--- RECORD SET Enclosed Below ---
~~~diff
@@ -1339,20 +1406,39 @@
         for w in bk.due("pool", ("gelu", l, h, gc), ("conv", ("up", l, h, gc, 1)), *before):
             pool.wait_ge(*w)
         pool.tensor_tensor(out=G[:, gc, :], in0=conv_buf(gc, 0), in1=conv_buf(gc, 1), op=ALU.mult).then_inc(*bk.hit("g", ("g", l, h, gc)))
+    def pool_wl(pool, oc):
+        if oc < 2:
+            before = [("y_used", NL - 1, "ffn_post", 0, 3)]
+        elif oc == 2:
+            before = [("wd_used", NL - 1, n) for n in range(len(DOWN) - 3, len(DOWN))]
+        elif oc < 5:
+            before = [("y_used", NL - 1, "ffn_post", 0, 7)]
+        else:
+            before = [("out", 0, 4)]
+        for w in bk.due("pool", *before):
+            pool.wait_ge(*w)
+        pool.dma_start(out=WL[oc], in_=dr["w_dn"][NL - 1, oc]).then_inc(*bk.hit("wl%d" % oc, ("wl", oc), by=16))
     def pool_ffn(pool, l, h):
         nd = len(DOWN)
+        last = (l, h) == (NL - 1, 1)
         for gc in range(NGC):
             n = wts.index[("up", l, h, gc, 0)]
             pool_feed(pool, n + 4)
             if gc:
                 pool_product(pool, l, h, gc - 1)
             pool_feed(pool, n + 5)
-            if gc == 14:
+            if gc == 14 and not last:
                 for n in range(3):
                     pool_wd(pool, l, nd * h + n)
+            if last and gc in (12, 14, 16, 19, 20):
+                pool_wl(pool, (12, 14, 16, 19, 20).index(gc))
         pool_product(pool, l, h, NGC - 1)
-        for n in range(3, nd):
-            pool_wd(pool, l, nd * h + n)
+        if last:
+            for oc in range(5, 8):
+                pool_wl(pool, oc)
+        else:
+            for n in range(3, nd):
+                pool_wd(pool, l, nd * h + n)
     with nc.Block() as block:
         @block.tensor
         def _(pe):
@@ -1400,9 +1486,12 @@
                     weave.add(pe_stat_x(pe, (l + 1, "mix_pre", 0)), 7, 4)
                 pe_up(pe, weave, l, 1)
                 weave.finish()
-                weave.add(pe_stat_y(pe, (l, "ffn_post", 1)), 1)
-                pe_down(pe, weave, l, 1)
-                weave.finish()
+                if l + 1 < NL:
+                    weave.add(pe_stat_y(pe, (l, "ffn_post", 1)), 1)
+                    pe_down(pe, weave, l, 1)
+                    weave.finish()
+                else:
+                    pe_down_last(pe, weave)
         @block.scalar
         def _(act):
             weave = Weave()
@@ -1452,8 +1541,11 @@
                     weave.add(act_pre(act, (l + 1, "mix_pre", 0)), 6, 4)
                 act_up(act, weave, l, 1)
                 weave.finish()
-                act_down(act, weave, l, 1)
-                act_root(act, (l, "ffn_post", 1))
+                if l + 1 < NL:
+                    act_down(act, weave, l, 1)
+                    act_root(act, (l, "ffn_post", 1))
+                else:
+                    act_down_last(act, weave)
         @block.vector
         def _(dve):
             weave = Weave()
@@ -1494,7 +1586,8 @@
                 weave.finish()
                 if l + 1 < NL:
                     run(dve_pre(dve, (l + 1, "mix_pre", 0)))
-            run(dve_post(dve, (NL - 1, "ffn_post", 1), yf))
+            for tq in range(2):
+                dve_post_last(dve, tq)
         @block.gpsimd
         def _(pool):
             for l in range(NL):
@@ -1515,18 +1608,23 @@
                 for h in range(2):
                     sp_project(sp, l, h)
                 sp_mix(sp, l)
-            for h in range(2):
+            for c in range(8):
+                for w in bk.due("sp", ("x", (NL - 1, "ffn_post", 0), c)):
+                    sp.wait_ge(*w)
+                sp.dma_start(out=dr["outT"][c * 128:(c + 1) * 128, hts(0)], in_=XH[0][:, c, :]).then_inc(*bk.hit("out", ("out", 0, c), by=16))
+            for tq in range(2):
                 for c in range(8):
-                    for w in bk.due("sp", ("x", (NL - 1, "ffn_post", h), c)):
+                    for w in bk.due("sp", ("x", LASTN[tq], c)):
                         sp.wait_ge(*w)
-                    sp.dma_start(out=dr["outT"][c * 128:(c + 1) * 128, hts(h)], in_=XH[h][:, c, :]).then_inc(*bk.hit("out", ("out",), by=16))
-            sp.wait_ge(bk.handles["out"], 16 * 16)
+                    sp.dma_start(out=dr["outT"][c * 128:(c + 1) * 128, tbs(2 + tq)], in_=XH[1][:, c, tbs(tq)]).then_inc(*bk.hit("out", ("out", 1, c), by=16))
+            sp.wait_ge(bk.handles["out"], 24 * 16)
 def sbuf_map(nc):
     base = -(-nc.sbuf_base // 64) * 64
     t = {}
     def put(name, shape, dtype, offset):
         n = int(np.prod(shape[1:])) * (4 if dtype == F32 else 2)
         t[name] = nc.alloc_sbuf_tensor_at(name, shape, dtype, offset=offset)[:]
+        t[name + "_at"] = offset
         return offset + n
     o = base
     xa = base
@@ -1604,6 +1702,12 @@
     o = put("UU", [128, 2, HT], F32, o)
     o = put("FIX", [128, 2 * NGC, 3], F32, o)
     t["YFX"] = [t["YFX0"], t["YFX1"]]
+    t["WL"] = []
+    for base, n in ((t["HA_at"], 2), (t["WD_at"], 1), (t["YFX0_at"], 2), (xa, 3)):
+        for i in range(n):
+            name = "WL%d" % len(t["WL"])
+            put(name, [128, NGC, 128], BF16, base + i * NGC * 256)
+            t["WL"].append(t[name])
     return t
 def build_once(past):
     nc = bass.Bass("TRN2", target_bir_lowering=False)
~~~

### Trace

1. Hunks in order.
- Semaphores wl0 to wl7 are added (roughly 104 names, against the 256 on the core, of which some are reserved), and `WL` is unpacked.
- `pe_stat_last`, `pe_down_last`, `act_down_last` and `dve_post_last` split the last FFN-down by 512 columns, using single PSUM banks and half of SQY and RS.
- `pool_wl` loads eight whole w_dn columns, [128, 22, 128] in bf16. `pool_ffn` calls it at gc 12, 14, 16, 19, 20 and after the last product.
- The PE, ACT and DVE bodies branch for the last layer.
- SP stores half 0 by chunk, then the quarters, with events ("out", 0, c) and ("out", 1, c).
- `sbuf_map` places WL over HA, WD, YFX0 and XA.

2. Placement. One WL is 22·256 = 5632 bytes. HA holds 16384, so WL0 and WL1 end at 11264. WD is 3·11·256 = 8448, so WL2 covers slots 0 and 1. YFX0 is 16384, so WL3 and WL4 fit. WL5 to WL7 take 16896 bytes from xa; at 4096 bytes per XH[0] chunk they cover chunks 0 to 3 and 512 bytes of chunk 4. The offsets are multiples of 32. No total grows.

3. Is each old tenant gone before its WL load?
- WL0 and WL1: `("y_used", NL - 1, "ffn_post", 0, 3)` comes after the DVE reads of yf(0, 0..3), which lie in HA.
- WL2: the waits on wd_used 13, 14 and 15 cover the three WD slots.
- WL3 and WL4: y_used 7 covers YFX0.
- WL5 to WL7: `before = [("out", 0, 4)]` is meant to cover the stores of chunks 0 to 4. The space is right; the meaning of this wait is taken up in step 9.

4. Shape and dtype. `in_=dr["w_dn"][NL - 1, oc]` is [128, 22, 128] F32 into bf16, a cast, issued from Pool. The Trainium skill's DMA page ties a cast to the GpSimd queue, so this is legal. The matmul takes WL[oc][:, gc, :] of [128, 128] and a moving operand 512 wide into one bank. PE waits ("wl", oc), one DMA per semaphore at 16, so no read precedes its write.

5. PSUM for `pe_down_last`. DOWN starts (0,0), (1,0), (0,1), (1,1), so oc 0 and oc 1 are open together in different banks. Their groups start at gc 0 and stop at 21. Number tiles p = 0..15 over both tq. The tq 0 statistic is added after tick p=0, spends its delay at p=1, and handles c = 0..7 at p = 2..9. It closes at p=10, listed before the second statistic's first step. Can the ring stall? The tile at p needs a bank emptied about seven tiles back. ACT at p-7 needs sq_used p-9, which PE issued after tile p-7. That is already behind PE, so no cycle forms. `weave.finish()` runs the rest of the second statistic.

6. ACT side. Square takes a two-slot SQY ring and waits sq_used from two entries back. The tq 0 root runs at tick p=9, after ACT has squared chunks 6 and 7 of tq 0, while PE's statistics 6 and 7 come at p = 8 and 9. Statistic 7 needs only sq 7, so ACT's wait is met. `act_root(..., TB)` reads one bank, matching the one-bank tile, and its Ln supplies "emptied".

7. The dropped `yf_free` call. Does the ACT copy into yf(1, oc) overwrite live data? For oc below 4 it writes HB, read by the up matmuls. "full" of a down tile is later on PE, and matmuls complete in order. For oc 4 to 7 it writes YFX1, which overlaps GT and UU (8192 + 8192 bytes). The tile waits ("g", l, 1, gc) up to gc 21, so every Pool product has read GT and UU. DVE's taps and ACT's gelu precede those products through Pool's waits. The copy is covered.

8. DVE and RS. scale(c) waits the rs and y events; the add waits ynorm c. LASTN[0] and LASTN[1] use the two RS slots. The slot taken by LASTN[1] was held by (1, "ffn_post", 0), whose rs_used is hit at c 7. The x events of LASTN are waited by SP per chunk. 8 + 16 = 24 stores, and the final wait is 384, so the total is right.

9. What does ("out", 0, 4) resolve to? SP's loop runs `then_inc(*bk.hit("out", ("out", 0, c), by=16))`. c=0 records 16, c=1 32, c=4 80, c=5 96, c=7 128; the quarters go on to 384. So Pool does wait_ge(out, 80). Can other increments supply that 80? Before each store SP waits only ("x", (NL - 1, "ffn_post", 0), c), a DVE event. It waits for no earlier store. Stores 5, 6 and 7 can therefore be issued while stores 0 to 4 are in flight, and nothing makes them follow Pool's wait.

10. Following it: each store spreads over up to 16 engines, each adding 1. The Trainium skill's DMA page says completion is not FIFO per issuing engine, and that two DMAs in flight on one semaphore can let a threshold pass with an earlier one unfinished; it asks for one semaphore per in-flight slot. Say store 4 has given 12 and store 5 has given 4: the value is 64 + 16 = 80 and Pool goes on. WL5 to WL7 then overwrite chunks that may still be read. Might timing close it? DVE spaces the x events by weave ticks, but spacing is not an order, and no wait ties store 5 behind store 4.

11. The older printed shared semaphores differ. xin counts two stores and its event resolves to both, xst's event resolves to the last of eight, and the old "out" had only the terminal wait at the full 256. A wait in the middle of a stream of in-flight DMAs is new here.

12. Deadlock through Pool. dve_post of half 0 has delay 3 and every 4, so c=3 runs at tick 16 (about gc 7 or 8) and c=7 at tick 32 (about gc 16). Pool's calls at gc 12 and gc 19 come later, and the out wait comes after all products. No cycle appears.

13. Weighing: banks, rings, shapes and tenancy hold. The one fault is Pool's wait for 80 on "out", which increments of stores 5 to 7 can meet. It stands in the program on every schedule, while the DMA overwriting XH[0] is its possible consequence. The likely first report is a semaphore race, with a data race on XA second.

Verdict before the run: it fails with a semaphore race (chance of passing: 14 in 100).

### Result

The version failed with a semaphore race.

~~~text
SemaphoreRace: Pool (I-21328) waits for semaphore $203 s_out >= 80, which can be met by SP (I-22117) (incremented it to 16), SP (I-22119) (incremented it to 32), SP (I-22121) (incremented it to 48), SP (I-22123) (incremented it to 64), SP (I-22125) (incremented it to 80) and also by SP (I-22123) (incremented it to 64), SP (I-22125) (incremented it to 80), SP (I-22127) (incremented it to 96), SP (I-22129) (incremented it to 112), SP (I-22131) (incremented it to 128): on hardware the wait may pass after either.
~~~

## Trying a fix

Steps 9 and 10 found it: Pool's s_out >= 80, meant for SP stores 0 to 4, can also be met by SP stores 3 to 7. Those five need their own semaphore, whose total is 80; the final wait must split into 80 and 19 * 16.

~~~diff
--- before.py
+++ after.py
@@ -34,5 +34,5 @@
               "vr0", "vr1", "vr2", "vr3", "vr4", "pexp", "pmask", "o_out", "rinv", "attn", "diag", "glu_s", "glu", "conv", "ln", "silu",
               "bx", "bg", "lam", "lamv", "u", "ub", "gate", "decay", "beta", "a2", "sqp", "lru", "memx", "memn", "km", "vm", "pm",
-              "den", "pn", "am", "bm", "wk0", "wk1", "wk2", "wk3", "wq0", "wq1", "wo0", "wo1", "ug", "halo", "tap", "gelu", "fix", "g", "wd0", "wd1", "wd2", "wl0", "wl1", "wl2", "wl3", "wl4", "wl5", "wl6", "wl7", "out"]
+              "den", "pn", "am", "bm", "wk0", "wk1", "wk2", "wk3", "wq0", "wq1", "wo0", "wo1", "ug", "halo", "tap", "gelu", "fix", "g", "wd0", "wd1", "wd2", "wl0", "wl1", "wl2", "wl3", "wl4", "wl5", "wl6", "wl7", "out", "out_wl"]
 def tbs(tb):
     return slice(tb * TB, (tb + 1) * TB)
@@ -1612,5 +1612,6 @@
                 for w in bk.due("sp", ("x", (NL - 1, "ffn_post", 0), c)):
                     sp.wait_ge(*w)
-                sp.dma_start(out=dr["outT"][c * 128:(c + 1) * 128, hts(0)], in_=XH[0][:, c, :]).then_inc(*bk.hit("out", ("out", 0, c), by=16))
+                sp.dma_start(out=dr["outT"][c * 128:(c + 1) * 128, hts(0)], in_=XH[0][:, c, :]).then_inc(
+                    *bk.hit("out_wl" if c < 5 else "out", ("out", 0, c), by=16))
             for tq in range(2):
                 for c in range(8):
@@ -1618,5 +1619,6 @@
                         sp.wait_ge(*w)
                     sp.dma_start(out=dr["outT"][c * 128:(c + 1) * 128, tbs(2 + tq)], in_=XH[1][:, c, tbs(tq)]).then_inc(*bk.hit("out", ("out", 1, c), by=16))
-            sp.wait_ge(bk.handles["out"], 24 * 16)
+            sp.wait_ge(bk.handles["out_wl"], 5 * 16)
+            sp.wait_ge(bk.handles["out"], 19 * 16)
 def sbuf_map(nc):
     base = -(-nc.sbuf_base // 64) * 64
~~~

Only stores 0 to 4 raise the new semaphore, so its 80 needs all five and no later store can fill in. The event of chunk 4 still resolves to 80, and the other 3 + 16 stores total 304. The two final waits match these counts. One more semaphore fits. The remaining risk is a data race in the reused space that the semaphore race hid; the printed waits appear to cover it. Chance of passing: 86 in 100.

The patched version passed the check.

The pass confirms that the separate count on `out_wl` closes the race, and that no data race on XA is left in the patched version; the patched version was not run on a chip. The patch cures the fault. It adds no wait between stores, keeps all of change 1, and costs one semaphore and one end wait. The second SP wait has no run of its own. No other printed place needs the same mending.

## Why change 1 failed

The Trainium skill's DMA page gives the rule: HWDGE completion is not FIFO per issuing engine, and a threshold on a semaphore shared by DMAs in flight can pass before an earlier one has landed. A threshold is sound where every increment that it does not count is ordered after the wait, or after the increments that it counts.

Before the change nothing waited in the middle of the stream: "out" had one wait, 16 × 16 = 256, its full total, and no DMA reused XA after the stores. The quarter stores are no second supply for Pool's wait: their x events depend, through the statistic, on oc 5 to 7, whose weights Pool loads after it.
--- End of Enclosed RECORD SET ---
# [TASK TO CARRY OUT]
In the listing above, how many lines contain the string "comes"? State the number and stop.

# [TASK ANSWER]
2